● **Problem requirements**
Only lines that contain the word "give" belong in the answer; copy them from the records below.

(Records from a data source)
[Start of Attachment]

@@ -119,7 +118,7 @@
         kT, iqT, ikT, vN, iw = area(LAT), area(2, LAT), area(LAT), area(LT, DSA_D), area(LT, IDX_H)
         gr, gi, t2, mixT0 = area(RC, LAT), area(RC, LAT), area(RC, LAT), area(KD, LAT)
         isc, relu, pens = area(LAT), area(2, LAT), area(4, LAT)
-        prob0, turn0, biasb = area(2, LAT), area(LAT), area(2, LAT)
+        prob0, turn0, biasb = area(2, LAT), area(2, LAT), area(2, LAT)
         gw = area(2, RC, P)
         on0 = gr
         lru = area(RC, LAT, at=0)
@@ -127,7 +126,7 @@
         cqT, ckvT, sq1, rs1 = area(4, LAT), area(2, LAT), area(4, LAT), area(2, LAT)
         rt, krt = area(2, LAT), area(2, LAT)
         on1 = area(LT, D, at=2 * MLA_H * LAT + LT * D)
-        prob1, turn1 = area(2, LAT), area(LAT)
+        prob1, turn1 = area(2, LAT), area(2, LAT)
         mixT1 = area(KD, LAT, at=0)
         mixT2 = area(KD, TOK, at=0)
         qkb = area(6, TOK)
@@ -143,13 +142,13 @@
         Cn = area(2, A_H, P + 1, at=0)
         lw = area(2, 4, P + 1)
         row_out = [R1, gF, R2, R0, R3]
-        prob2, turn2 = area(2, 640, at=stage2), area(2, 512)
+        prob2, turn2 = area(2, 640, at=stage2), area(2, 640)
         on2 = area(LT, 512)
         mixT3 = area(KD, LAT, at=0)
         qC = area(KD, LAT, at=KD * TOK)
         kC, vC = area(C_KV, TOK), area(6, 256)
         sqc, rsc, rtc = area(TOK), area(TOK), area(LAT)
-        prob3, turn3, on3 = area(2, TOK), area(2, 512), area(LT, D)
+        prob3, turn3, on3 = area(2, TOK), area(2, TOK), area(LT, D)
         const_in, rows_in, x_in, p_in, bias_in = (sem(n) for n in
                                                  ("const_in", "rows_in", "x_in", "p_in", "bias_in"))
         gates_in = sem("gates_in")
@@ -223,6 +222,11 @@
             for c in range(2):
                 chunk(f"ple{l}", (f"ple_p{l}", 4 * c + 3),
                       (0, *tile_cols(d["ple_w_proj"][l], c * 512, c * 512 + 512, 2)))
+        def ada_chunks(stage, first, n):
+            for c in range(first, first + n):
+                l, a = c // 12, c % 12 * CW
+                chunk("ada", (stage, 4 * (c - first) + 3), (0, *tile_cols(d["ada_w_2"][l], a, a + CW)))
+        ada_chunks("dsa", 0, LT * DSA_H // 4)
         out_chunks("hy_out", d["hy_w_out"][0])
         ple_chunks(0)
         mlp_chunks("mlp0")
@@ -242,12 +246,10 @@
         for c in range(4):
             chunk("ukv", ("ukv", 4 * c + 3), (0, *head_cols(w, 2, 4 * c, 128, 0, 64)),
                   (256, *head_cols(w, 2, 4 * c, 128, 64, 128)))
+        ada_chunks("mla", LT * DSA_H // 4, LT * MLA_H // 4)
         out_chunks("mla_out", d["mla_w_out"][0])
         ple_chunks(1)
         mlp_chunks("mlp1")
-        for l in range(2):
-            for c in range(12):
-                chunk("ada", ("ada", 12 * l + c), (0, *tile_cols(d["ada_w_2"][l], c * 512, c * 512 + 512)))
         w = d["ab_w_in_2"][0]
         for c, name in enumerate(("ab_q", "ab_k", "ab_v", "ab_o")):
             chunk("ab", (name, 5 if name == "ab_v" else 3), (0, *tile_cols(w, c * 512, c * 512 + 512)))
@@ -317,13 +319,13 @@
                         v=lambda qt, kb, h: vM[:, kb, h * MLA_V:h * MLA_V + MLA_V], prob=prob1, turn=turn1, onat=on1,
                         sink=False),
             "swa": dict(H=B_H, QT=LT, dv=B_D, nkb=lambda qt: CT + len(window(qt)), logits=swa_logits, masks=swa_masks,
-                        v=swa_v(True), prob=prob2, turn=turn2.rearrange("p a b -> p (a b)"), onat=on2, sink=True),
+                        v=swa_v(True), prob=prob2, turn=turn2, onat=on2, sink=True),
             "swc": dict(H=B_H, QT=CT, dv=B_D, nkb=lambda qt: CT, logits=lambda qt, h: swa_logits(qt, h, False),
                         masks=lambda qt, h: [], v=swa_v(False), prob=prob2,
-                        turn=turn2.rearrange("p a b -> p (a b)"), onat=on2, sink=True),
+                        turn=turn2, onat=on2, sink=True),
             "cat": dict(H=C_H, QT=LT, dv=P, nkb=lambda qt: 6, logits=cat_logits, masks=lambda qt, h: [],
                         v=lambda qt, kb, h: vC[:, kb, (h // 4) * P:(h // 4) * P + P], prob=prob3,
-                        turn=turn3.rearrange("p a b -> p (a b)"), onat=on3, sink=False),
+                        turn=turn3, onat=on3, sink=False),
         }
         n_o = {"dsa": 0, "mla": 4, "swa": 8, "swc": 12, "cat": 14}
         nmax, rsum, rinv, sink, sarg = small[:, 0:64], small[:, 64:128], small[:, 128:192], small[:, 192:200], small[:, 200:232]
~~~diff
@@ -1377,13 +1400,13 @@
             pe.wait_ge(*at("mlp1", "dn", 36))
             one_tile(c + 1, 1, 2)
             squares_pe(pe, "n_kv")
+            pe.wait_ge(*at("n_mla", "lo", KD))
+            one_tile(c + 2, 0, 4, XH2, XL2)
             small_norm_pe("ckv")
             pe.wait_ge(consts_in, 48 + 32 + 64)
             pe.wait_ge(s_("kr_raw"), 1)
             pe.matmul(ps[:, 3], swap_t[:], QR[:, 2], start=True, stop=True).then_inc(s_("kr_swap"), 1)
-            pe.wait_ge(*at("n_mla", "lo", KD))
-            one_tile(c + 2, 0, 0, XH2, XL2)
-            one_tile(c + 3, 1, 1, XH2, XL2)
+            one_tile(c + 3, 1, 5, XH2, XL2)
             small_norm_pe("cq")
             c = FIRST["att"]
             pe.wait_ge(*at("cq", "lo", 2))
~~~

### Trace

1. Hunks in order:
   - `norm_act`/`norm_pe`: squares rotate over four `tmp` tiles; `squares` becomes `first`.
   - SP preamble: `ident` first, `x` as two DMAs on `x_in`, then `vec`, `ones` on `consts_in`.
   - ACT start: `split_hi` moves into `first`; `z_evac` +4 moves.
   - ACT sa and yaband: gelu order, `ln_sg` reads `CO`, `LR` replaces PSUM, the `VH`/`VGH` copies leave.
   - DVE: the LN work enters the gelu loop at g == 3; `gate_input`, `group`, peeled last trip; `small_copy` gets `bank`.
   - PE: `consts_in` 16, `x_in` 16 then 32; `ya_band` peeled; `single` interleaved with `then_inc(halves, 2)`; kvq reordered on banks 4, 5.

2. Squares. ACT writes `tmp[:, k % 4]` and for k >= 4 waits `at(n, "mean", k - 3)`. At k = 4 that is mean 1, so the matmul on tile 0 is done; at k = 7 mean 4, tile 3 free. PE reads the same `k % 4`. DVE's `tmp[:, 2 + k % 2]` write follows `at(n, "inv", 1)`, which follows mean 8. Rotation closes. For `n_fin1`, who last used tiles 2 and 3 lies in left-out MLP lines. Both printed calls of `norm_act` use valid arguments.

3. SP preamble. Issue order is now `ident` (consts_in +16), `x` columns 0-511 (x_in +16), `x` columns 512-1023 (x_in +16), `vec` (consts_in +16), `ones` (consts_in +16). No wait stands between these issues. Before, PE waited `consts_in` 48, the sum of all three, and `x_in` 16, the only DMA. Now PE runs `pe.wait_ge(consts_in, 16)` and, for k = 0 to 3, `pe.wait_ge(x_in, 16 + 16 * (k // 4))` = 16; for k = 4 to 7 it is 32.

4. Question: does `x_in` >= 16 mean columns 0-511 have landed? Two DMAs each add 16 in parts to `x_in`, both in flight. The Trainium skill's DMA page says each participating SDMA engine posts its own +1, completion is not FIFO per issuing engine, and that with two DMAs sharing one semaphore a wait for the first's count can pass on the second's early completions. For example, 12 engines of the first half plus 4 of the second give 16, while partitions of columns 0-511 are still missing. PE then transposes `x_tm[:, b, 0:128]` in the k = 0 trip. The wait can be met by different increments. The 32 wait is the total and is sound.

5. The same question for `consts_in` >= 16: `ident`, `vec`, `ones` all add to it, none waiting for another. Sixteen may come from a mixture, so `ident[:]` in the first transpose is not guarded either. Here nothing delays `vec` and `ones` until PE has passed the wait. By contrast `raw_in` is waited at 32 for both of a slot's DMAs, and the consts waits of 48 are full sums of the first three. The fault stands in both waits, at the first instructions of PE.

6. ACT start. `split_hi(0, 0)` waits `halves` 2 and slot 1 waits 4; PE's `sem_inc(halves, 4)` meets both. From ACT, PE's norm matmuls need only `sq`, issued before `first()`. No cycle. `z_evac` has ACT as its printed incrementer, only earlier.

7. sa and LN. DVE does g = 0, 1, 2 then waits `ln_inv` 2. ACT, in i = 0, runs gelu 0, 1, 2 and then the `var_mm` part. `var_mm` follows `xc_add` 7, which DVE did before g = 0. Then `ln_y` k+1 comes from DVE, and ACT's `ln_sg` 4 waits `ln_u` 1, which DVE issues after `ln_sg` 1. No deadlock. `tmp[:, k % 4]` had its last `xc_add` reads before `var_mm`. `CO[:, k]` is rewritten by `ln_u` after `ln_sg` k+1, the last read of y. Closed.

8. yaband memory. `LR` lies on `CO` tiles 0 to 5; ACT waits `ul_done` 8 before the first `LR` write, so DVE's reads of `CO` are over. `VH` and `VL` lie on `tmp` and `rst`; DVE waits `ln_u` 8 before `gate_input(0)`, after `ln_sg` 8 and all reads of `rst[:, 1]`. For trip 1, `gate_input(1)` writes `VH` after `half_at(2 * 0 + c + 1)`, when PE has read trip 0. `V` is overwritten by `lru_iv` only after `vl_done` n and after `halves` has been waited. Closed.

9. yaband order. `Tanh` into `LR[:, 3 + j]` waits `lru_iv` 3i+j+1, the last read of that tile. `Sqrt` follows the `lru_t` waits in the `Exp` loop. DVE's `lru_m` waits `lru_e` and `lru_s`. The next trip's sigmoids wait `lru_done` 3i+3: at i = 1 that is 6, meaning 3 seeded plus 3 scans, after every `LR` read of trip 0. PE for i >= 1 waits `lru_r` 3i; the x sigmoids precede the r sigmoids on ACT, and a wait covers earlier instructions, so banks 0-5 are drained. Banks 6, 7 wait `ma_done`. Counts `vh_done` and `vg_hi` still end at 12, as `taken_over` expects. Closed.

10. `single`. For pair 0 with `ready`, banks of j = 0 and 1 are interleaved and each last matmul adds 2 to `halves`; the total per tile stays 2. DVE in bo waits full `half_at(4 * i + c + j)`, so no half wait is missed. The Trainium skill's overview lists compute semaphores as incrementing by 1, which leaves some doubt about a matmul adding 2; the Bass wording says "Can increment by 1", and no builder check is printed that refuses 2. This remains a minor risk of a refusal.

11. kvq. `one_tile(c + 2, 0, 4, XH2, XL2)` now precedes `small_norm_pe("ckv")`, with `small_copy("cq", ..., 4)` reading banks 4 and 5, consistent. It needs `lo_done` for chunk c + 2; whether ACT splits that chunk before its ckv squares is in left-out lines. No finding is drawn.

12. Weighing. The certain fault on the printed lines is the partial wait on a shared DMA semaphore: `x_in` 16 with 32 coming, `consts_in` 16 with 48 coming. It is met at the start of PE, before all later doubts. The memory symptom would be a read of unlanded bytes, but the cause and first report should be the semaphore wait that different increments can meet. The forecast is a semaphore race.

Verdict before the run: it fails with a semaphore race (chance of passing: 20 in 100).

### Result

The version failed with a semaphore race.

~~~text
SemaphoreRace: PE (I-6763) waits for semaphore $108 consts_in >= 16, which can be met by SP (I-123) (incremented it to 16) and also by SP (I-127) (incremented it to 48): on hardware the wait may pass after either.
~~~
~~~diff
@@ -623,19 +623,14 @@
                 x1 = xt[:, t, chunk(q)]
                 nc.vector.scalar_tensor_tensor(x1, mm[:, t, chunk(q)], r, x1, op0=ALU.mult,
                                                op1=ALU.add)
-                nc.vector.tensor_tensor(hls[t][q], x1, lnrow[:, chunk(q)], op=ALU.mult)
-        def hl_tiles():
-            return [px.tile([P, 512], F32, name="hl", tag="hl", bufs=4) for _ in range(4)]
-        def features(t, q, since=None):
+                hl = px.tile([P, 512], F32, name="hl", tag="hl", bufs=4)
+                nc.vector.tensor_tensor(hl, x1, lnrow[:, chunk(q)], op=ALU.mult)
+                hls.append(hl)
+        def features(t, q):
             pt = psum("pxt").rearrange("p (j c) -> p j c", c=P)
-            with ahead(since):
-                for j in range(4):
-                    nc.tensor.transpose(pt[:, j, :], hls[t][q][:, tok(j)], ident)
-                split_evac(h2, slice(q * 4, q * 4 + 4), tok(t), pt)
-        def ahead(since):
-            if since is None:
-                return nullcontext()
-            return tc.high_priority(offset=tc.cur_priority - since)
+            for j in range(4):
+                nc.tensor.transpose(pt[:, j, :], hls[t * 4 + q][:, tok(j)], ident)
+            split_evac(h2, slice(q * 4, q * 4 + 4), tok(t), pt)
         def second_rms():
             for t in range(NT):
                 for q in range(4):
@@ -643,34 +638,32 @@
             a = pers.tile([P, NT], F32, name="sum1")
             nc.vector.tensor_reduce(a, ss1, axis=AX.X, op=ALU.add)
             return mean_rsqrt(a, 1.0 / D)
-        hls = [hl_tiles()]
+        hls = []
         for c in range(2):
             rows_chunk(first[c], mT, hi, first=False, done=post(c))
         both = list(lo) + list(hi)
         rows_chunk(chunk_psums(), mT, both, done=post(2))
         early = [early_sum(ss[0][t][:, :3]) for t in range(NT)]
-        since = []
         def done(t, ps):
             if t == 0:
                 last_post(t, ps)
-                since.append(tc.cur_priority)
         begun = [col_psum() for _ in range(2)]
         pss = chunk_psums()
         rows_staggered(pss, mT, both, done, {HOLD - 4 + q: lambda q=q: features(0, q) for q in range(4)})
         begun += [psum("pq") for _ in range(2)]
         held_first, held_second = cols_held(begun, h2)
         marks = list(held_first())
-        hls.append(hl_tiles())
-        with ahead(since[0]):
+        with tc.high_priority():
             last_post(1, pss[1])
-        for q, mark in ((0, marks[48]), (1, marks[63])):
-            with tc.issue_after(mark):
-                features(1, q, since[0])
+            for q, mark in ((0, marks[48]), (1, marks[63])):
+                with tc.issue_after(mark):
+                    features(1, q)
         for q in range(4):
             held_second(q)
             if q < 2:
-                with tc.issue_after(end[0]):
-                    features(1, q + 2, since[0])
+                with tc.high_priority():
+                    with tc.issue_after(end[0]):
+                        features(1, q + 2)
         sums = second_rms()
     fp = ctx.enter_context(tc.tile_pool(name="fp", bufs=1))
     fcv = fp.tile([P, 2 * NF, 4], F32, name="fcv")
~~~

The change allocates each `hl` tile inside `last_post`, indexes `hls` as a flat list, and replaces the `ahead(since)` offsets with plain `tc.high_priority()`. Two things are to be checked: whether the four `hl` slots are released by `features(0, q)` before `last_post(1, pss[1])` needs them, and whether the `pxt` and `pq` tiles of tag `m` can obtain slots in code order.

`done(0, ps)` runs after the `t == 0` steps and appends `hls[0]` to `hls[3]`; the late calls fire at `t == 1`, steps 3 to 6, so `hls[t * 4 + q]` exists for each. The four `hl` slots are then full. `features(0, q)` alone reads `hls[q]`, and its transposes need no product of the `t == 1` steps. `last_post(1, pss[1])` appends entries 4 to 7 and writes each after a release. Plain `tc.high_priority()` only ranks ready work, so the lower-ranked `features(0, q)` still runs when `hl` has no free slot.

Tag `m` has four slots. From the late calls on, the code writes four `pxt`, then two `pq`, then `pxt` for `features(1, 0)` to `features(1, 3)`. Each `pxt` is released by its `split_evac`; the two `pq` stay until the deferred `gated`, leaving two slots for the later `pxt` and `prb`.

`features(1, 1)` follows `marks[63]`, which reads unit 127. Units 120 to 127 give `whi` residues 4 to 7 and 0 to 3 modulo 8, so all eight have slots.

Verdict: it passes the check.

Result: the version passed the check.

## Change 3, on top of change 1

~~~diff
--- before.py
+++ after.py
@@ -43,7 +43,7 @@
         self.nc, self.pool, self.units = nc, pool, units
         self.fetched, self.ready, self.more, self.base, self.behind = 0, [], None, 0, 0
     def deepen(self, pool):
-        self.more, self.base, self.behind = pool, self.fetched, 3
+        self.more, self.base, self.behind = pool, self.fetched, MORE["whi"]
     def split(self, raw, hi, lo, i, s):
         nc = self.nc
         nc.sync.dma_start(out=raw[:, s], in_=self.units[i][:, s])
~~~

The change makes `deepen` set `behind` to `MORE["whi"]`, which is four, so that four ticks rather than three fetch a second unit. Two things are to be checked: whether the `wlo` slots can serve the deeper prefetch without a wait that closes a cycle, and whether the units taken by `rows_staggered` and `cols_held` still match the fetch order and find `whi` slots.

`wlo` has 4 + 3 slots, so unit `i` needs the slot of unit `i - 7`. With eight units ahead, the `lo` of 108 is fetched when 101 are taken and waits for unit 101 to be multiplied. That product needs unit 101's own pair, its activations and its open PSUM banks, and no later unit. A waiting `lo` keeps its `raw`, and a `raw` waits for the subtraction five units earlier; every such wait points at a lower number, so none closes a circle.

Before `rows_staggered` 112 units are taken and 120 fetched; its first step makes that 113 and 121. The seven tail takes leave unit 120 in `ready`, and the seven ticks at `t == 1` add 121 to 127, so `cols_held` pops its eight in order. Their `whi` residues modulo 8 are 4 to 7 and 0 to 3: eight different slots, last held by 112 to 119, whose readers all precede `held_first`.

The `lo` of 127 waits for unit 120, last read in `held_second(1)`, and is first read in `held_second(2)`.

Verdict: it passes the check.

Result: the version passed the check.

[End of Attachment]

● **Output for this exercise**
4. Question: does `x_in` >= 16 mean columns 0-511 have landed? Two DMAs each add 16 in parts to `x_in`, both in flight. The Trainium skill's DMA page says each participating SDMA engine posts its own +1, completion is not FIFO per issuing engine, and that with two DMAs sharing one semaphore a wait for the first's count can pass on the second's early completions. For example, 12 engines of the first half plus 4 of the second give 16, while partitions of columns 0-511 are still missing. PE then transposes `x_tm[:, b, 0:128]` in the k = 0 trip. The wait can be met by different increments. The 32 wait is the total and is sound.
`features(1, 1)` follows `marks[63]`, which reads unit 127. Units 120 to 127 give `whi` residues 4 to 7 and 0 to 3 modulo 8, so all eight have slots.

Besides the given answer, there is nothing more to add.